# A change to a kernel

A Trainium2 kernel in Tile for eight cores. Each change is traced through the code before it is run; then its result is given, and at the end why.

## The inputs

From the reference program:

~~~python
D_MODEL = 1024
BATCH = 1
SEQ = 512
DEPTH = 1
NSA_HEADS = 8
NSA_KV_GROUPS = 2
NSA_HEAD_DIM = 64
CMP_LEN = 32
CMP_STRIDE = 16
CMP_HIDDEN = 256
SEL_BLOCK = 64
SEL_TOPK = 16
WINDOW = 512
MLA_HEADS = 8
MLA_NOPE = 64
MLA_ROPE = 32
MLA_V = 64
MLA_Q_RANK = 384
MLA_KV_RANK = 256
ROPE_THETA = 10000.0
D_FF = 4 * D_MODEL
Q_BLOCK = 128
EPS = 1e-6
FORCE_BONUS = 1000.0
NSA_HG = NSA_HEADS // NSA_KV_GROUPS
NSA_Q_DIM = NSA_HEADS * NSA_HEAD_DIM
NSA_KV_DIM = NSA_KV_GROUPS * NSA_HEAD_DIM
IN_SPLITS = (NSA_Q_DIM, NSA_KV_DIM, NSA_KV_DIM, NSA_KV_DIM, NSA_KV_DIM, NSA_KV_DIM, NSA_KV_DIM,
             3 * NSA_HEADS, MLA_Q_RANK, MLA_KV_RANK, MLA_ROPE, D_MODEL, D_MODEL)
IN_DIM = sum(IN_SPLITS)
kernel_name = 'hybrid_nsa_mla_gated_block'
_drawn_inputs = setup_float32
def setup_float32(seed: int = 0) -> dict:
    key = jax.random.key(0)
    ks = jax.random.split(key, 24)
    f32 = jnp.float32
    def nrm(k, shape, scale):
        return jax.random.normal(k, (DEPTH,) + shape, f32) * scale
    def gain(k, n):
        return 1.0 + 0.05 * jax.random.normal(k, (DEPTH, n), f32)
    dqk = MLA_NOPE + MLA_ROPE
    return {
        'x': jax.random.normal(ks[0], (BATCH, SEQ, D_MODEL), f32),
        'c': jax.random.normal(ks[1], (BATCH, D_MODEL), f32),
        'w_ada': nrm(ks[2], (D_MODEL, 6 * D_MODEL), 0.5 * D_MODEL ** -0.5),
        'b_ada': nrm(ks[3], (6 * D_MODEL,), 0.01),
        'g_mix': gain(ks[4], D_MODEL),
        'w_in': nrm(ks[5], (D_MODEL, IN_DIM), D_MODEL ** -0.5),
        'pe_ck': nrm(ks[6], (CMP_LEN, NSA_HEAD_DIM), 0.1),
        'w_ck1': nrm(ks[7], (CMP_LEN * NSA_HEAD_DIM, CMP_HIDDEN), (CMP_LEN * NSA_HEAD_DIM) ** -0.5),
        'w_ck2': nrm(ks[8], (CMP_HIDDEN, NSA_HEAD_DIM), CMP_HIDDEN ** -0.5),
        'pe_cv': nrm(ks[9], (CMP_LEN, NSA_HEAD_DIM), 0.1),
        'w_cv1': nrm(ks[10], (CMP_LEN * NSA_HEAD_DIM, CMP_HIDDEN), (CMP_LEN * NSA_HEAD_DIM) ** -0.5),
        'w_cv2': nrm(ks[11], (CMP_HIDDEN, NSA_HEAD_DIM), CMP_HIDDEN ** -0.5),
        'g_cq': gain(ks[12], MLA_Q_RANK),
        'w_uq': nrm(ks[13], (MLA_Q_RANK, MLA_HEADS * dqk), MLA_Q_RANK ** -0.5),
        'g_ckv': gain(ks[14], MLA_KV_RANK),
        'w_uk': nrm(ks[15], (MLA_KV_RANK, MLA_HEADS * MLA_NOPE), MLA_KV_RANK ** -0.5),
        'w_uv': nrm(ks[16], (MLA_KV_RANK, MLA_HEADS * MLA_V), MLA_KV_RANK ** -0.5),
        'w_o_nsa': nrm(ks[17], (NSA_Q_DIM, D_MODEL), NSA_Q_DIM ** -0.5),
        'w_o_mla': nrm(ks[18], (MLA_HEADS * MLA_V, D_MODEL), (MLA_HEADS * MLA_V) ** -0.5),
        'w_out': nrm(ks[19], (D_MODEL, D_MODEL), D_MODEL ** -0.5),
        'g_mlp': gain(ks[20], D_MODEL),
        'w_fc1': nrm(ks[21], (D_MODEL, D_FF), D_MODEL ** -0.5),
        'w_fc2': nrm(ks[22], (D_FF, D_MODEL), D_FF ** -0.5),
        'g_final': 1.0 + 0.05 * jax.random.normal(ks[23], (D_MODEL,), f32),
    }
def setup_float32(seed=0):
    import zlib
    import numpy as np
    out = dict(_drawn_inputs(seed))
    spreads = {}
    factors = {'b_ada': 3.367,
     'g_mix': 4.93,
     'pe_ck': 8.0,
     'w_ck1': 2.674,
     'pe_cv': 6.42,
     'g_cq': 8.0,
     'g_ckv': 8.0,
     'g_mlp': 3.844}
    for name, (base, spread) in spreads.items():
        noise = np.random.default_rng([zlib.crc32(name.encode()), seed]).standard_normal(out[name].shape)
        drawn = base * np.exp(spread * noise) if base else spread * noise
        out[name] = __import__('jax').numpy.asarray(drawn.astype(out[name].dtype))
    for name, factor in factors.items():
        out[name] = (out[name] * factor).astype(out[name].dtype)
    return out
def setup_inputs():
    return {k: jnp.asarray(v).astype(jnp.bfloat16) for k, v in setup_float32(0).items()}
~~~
--
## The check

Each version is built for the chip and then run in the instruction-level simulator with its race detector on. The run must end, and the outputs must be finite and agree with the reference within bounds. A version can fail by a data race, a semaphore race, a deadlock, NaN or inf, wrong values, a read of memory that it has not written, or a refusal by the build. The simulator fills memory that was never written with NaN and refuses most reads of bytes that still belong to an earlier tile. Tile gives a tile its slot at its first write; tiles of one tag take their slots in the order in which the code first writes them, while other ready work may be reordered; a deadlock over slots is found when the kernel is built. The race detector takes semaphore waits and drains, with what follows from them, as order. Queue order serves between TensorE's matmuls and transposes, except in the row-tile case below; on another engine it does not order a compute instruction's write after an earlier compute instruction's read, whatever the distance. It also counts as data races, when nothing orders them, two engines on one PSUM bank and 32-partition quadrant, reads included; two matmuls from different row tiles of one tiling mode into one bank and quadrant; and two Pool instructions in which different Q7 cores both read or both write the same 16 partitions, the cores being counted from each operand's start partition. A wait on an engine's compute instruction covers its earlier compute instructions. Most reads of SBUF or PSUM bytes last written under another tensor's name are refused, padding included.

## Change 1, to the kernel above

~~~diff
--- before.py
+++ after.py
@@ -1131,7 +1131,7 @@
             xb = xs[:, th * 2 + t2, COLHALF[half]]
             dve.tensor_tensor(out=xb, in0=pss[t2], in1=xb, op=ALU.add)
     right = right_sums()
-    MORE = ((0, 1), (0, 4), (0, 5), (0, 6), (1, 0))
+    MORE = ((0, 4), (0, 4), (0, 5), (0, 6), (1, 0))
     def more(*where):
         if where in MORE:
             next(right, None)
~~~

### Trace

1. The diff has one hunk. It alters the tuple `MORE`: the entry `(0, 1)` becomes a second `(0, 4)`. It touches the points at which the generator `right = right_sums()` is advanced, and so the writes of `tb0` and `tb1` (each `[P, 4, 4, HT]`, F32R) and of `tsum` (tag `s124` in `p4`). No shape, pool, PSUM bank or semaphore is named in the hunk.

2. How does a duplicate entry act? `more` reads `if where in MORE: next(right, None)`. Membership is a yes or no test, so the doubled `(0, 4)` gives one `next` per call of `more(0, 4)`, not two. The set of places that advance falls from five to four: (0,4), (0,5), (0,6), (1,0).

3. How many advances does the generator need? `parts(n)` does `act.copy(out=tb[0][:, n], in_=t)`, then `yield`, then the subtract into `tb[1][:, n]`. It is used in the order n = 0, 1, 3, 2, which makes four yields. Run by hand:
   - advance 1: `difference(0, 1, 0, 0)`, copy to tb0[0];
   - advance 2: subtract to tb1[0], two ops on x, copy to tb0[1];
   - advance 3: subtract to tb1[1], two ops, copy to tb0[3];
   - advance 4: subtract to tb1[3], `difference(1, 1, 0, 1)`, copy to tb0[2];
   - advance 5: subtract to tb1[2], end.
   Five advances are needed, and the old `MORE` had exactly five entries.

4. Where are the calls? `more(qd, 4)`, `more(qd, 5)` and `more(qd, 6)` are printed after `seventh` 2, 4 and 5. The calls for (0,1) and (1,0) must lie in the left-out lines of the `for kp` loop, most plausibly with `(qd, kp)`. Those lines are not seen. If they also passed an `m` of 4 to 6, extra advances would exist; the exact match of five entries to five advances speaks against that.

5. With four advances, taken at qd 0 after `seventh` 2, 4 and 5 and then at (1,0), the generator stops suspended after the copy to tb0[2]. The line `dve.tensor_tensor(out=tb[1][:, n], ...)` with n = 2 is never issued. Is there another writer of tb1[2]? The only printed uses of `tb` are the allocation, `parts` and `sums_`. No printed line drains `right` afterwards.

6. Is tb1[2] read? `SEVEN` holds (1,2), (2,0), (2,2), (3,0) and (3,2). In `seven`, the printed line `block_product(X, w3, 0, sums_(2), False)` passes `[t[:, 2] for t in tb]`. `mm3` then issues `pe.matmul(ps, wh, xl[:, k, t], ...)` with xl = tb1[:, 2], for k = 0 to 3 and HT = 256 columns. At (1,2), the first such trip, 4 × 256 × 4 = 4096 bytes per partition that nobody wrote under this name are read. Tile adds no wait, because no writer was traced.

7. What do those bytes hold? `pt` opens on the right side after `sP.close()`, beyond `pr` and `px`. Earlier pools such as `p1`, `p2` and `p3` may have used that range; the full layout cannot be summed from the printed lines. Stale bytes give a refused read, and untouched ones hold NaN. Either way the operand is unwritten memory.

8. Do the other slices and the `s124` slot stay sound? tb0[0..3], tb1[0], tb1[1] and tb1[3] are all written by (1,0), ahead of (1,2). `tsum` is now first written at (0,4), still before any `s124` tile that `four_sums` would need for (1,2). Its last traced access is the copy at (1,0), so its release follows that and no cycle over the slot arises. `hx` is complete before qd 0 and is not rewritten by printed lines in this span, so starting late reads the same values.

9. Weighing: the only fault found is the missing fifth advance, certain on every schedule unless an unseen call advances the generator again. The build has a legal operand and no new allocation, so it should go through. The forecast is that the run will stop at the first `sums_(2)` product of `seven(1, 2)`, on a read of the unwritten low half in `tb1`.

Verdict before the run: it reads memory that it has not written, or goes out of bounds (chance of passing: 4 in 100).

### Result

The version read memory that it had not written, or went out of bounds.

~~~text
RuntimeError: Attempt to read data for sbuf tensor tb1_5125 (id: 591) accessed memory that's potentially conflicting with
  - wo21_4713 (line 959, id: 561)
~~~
--
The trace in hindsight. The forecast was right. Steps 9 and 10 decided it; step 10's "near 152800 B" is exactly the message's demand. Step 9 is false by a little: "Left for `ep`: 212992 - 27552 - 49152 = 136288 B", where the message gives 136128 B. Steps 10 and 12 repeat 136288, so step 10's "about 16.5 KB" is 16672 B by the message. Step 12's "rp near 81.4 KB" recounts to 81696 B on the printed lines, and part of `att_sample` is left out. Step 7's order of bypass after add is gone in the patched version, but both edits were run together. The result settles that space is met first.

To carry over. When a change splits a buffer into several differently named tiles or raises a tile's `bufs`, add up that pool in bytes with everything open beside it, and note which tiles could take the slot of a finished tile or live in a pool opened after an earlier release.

### Task instructions
When the word "refused" appears in a line of the data, that line is counted; report the number only.

### Written answer
2